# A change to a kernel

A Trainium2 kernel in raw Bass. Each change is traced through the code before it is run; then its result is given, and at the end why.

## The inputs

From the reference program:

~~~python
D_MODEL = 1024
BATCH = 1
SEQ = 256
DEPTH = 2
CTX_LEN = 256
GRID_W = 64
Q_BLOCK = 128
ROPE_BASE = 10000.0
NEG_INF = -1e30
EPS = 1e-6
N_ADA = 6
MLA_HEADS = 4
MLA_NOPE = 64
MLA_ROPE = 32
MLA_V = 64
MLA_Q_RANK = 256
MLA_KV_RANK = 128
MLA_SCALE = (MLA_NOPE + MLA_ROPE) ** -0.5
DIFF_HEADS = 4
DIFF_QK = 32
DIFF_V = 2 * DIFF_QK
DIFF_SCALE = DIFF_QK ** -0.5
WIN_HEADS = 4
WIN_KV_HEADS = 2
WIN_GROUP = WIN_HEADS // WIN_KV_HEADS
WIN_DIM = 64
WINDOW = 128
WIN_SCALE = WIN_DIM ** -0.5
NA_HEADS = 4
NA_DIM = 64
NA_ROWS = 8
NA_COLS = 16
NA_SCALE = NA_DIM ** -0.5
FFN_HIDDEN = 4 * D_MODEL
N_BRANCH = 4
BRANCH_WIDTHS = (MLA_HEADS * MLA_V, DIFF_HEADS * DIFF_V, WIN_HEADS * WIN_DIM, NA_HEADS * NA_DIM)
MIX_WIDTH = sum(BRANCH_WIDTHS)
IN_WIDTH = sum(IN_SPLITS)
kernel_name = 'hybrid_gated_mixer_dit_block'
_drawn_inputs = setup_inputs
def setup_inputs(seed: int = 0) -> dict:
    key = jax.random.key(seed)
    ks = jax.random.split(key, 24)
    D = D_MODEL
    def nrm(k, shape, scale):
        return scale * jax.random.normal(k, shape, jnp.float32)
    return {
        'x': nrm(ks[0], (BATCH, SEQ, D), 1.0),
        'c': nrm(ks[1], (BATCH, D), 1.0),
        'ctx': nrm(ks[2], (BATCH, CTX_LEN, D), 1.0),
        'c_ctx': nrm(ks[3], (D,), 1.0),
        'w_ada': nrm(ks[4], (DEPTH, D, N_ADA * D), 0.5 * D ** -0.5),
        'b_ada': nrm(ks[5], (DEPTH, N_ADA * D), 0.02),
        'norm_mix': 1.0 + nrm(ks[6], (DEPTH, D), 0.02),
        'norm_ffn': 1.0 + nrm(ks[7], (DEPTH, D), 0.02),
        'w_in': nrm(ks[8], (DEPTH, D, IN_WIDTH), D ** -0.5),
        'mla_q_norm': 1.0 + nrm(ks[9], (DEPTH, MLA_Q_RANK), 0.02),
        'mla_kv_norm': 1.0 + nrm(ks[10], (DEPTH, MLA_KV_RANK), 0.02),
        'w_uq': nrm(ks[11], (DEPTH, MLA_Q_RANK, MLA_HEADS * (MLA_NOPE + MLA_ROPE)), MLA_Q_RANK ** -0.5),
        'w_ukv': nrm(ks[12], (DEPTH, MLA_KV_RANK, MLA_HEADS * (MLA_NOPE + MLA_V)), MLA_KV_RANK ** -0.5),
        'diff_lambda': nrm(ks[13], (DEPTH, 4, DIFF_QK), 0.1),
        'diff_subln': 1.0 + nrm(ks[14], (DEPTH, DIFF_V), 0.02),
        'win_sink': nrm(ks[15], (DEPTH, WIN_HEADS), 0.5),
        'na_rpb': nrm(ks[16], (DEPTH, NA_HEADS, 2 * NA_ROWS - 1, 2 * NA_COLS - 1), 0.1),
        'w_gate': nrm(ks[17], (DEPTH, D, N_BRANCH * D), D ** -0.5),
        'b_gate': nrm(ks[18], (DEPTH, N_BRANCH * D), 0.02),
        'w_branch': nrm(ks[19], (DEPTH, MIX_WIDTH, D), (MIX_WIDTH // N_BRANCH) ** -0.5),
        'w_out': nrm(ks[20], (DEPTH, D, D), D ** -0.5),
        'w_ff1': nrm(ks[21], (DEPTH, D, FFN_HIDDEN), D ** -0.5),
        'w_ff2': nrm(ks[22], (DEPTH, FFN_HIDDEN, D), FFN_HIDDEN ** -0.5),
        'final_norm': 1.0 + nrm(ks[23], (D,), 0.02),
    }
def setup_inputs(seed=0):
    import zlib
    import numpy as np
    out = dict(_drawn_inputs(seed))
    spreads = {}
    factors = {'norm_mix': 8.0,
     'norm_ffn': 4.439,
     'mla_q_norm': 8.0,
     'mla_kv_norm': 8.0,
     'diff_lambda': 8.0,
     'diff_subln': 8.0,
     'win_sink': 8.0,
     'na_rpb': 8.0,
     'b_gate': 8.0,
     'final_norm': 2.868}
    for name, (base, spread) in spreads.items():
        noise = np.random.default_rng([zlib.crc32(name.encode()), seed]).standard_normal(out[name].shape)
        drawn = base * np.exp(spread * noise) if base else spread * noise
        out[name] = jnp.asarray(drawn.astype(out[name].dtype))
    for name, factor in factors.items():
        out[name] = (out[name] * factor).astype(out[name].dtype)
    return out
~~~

----

What the task requires:
Give back exactly the lines above, from the line containing "nrm(ks[18], (DEPTH, N_BRANCH" through the line containing "D, FFN_HIDDEN), D", with both end lines and nothing more.

Solved problem:
        'b_gate': nrm(ks[18], (DEPTH, N_BRANCH * D), 0.02),
        'w_branch': nrm(ks[19], (DEPTH, MIX_WIDTH, D), (MIX_WIDTH // N_BRANCH) ** -0.5),
        'w_out': nrm(ks[20], (DEPTH, D, D), D ** -0.5),
        'w_ff1': nrm(ks[21], (DEPTH, D, FFN_HIDDEN), D ** -0.5),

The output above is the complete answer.